==== Excerpted records

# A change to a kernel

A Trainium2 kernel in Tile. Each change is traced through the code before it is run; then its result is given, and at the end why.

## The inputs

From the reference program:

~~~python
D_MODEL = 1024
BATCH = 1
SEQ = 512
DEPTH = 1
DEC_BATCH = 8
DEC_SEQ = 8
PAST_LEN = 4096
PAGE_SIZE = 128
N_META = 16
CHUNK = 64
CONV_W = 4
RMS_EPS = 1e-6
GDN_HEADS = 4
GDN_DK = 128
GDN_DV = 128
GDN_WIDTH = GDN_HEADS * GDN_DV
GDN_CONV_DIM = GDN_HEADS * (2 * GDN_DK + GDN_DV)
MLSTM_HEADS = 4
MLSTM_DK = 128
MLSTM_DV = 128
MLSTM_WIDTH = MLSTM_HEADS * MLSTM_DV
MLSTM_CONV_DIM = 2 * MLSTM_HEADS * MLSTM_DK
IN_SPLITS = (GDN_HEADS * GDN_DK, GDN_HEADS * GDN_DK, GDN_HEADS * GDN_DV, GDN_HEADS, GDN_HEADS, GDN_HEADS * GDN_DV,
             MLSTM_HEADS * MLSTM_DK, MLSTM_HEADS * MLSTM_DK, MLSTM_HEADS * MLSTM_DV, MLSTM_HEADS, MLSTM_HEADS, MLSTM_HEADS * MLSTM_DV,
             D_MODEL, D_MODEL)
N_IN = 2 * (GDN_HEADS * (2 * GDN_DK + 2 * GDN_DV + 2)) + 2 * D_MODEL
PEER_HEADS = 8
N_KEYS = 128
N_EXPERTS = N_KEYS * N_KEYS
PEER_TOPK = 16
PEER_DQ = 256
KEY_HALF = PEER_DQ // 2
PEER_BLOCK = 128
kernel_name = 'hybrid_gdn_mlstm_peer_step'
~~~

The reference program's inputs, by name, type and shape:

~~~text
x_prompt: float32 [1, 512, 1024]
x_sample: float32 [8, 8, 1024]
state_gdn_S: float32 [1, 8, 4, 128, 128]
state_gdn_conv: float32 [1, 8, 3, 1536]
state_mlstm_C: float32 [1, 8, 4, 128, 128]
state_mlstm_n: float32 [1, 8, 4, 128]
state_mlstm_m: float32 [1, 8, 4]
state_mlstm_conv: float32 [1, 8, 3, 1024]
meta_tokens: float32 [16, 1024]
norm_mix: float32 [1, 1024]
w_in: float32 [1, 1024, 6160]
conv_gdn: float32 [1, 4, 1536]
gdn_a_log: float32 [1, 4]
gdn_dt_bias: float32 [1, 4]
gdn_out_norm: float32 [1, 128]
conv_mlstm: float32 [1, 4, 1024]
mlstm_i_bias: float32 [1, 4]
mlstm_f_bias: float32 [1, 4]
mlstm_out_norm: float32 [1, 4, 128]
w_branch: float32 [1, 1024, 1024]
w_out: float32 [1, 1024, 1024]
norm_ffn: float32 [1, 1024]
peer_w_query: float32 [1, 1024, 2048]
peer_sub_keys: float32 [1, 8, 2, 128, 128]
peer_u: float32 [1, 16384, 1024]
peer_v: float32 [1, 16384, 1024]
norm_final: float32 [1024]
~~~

========
==== Excerpted records

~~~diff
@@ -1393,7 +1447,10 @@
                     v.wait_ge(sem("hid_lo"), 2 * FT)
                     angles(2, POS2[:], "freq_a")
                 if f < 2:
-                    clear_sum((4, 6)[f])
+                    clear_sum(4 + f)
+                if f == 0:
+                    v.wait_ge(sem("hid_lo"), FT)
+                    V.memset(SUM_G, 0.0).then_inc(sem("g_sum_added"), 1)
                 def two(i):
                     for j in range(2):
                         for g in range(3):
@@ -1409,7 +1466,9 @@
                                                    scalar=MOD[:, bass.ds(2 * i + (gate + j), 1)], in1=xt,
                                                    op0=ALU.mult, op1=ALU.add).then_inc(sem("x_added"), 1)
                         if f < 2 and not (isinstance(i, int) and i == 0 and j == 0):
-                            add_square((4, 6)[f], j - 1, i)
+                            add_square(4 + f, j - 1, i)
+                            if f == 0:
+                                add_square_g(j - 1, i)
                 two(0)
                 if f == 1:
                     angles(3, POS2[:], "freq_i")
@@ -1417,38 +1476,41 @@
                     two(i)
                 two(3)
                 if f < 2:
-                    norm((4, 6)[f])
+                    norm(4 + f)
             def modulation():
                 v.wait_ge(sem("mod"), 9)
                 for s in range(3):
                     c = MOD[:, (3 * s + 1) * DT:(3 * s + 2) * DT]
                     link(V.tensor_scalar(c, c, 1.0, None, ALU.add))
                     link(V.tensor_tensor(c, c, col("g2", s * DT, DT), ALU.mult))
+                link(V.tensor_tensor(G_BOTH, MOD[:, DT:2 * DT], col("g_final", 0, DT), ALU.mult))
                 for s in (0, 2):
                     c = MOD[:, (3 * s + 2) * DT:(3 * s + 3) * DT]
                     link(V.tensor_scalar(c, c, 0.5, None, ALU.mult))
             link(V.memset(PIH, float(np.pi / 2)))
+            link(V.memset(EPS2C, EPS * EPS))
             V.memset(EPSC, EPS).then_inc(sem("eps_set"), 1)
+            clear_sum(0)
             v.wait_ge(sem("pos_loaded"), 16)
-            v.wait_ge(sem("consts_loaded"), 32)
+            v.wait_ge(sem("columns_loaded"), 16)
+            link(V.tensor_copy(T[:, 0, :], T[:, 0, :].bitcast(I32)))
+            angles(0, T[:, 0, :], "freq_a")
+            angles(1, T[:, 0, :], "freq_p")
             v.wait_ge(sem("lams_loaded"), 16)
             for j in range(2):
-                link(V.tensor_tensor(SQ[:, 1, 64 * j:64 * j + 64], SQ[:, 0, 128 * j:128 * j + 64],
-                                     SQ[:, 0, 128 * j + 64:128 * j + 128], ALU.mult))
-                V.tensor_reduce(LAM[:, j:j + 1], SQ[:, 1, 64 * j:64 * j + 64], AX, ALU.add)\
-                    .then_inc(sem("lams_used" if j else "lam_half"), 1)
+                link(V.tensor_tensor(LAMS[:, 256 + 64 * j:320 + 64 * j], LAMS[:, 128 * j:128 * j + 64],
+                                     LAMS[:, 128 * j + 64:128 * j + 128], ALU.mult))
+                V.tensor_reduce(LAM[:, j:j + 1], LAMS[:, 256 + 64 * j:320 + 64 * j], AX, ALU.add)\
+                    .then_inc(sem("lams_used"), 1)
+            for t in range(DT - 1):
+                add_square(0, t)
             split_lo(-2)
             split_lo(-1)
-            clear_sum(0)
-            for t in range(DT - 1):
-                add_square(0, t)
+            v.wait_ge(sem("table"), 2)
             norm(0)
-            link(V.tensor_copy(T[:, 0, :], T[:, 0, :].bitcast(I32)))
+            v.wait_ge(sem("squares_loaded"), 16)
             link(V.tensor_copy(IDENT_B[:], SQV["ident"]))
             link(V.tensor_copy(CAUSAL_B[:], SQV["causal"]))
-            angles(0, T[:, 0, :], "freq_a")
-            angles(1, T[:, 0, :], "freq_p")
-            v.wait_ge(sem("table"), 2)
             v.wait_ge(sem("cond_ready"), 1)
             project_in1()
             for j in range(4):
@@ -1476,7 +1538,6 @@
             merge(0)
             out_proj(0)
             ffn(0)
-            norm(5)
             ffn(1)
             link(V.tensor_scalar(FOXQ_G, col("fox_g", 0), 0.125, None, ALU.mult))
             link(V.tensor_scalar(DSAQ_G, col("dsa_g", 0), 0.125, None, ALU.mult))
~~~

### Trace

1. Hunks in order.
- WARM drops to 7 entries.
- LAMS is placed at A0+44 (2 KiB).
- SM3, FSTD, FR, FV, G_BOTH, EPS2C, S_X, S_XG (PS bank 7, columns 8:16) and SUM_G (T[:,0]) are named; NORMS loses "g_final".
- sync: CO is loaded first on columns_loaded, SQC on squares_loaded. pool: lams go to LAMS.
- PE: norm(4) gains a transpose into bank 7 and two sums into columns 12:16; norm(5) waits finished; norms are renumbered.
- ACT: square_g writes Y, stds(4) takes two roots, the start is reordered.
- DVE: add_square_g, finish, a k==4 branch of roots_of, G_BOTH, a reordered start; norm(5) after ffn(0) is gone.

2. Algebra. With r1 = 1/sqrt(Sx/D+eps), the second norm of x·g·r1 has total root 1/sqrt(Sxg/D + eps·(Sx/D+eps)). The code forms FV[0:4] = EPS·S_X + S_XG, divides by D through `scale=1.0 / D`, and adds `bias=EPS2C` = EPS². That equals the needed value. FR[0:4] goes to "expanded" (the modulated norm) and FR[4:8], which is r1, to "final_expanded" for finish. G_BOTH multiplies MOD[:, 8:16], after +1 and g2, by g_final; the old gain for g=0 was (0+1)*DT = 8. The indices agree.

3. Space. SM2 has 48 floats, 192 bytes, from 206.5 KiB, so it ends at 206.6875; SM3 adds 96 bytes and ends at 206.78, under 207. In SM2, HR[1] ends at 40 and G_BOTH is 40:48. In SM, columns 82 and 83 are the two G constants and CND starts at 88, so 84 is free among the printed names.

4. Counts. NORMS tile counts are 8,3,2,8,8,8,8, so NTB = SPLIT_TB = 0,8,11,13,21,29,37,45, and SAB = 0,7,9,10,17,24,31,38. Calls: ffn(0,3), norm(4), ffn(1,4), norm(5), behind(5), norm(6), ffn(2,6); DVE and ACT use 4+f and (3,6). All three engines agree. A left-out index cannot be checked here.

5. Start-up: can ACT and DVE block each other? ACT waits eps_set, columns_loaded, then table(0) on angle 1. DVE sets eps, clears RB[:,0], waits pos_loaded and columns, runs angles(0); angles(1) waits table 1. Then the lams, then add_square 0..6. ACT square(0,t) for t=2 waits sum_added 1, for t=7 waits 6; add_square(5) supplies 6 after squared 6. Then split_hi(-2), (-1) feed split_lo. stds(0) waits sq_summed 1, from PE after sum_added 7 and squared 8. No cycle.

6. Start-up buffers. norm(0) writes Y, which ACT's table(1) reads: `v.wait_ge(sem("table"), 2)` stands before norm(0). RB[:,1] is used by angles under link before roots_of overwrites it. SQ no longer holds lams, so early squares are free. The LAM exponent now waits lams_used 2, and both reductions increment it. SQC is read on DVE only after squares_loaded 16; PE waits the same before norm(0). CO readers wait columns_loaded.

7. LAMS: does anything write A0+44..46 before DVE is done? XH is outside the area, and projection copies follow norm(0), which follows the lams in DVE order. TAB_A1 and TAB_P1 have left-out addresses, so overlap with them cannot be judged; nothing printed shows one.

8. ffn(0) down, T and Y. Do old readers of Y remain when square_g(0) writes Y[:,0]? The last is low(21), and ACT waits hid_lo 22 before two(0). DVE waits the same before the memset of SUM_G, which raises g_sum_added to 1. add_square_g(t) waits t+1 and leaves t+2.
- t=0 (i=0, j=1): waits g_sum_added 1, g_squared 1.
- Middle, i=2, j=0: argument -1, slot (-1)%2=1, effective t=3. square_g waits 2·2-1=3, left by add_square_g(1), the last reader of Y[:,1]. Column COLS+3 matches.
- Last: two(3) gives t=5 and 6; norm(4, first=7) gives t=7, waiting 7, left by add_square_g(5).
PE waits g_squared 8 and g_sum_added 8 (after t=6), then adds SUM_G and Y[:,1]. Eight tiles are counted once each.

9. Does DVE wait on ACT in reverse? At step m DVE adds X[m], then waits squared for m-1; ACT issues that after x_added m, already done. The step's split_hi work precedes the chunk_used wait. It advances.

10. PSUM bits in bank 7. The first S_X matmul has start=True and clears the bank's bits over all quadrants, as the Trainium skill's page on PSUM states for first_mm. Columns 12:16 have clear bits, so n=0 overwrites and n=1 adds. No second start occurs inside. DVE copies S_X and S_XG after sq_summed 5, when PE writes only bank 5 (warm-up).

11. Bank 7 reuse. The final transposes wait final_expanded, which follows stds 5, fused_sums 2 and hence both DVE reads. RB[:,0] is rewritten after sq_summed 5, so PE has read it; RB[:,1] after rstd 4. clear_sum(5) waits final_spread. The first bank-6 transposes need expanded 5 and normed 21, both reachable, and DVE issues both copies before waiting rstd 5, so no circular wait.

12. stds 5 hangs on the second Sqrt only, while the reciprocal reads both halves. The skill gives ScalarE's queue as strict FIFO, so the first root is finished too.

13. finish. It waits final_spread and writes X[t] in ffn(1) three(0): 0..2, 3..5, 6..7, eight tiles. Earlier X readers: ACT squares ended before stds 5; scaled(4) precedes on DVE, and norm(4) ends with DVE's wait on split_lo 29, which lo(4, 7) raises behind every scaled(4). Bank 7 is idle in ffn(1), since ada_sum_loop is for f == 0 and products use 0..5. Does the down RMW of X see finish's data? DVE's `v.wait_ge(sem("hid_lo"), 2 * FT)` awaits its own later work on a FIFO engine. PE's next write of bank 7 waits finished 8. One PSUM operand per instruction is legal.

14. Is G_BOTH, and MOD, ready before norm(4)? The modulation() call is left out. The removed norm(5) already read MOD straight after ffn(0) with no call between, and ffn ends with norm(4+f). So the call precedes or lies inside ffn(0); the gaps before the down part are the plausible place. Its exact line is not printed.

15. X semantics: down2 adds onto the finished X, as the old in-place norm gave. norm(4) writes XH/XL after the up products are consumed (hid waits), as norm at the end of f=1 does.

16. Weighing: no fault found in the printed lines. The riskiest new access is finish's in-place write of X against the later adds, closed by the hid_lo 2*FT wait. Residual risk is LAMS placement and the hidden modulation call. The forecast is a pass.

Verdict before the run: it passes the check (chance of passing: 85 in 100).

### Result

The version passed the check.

========

- Work instructions: Look through the entries above and quote exactly the lines from the line with "9. Does DVE" to the line with "12. stds 5 hangs", counting both of those lines.

- Exercise result:
9. Does DVE wait on ACT in reverse? At step m DVE adds X[m], then waits squared for m-1; ACT issues that after x_added m, already done. The step's split_hi work precedes the chunk_used wait. It advances.

10. PSUM bits in bank 7. The first S_X matmul has start=True and clears the bank's bits over all quadrants, as the Trainium skill's page on PSUM states for first_mm. Columns 12:16 have clear bits, so n=0 overwrites and n=1 adds. No second start occurs inside. DVE copies S_X and S_XG after sq_summed 5, when PE writes only bank 5 (warm-up).

11. Bank 7 reuse. The final transposes wait final_expanded, which follows stds 5, fused_sums 2 and hence both DVE reads. RB[:,0] is rewritten after sq_summed 5, so PE has read it; RB[:,1] after rstd 4. clear_sum(5) waits final_spread. The first bank-6 transposes need expanded 5 and normed 21, both reachable, and DVE issues both copies before waiting rstd 5, so no circular wait.

12. stds 5 hangs on the second Sqrt only, while the reciprocal reads both halves. The skill gives ScalarE's queue as strict FIFO, so the first root is finished too.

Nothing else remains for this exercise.